- [Prompt]
Quote exactly the lines from the start of the entries to the one with "c_ctx: float32 [1024]", both ends included.

>>>

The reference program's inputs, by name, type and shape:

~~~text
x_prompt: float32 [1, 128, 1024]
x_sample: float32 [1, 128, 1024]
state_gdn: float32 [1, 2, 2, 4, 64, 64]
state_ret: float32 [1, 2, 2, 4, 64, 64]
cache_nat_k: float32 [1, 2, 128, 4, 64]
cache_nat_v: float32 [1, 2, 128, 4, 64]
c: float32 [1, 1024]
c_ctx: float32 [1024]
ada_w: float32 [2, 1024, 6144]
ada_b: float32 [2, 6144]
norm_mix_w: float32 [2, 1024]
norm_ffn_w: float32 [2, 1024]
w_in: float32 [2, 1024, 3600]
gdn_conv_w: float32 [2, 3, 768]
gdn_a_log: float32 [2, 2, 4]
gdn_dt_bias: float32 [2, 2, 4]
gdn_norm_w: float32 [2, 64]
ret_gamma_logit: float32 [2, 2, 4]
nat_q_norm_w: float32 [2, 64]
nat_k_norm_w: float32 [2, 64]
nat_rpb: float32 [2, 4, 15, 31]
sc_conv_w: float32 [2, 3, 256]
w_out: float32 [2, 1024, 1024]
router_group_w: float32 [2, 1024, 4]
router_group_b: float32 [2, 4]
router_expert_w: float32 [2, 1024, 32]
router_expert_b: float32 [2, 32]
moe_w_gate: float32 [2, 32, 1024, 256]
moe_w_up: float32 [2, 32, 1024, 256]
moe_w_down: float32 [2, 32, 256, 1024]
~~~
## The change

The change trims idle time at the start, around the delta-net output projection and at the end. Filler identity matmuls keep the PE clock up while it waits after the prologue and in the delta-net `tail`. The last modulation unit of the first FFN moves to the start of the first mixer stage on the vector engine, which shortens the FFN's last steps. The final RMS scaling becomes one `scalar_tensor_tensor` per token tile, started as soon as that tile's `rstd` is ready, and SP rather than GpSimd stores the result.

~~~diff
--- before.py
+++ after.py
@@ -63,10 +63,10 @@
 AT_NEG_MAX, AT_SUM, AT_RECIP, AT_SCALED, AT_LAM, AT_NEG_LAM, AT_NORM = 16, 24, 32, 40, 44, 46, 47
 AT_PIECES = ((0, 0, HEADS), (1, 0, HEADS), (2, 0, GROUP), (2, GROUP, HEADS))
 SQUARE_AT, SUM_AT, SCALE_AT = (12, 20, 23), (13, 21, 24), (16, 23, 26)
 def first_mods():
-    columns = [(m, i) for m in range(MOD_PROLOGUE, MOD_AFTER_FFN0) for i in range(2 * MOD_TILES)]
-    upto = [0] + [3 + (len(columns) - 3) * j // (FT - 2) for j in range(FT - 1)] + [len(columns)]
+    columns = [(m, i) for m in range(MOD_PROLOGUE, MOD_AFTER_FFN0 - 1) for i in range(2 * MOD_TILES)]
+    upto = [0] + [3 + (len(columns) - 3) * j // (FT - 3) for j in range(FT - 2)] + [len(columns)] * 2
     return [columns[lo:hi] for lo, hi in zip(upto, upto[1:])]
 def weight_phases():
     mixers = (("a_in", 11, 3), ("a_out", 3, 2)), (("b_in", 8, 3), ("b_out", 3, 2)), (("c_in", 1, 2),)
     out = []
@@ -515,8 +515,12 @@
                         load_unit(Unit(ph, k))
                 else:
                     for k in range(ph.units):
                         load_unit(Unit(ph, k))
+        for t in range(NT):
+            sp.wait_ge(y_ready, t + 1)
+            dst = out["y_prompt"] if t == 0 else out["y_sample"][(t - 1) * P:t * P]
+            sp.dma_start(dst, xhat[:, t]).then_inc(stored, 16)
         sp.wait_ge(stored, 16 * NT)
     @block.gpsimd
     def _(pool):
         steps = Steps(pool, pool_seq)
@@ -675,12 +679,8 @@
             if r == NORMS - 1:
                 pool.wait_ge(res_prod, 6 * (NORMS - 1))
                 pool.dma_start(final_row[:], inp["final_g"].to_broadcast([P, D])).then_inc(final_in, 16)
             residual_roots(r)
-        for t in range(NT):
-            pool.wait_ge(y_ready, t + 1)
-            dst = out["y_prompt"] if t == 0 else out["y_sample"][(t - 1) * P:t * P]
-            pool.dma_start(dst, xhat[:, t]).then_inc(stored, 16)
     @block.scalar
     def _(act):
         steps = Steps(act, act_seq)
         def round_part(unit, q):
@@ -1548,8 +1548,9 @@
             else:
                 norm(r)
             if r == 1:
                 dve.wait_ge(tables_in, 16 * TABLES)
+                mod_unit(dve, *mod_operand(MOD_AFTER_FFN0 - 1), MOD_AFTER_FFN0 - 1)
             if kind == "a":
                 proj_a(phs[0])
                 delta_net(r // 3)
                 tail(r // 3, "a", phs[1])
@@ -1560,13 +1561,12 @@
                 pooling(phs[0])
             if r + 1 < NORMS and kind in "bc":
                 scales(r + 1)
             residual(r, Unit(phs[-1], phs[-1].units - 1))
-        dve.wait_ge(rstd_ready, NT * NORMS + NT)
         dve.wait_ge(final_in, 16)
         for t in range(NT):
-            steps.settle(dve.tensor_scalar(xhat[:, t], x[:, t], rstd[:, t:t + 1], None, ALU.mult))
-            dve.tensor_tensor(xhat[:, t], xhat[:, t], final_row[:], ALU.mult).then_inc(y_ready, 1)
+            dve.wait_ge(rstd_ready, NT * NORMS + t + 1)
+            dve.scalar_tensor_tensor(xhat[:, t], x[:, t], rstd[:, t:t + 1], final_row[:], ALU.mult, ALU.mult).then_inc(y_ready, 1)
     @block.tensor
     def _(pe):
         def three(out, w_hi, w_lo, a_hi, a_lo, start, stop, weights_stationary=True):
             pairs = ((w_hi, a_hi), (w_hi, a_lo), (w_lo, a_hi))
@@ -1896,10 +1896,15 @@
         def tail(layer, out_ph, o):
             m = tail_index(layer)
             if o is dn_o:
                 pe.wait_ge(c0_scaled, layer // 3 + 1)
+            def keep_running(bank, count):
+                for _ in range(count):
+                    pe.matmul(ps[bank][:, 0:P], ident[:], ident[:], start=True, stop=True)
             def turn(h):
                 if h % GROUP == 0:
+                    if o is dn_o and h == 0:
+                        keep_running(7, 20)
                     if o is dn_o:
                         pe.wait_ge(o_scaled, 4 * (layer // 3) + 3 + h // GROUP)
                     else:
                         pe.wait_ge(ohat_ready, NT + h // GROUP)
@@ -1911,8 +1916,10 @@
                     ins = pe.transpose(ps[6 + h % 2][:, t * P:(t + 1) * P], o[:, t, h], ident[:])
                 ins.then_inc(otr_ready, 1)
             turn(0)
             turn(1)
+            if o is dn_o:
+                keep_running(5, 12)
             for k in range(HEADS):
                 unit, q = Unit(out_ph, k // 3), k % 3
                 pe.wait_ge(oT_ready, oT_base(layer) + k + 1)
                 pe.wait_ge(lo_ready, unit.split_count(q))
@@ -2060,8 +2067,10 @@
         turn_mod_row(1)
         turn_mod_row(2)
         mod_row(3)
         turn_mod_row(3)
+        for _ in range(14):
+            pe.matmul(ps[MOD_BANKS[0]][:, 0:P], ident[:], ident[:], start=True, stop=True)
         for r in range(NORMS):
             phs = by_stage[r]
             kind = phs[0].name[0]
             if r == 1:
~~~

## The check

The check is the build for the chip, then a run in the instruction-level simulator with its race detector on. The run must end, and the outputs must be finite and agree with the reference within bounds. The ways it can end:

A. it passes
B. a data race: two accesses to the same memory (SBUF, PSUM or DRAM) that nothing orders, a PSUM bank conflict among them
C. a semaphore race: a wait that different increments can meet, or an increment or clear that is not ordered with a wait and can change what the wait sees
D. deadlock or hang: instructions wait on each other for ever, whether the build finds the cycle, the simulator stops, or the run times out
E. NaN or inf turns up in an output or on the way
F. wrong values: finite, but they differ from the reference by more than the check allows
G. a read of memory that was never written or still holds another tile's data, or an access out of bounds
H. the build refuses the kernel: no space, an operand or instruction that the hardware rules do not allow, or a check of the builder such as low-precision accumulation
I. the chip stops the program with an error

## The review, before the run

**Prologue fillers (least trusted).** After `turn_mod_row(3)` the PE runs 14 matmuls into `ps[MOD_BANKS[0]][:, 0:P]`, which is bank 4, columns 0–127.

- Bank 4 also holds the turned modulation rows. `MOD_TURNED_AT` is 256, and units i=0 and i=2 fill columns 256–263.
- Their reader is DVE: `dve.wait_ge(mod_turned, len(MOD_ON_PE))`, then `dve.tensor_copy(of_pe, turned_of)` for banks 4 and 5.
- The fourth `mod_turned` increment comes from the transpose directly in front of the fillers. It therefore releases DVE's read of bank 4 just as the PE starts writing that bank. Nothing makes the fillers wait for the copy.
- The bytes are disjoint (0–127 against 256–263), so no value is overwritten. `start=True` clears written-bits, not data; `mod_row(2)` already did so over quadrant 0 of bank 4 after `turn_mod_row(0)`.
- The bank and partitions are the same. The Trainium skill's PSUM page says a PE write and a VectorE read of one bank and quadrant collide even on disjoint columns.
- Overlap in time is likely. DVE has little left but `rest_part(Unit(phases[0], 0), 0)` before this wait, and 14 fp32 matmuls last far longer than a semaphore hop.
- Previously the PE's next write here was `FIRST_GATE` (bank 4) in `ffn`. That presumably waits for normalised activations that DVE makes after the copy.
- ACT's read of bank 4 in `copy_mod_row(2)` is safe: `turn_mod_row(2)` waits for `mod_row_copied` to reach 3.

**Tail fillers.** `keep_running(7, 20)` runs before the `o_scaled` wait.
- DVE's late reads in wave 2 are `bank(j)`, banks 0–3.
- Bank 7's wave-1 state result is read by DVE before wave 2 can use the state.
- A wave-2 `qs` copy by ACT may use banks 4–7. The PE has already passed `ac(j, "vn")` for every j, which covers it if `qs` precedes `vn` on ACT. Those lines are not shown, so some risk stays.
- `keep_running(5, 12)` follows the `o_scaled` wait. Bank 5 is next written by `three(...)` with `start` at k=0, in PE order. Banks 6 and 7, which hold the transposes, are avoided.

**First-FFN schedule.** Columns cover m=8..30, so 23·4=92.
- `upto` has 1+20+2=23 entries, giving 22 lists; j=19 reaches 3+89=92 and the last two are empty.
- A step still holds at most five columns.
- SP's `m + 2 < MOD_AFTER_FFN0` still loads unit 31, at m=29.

<<<

- [Answer for the task]
The reference program's inputs, by name, type and shape:

~~~text
x_prompt: float32 [1, 128, 1024]
x_sample: float32 [1, 128, 1024]
state_gdn: float32 [1, 2, 2, 4, 64, 64]
state_ret: float32 [1, 2, 2, 4, 64, 64]
cache_nat_k: float32 [1, 2, 128, 4, 64]
cache_nat_v: float32 [1, 2, 128, 4, 64]
c: float32 [1, 1024]
c_ctx: float32 [1024]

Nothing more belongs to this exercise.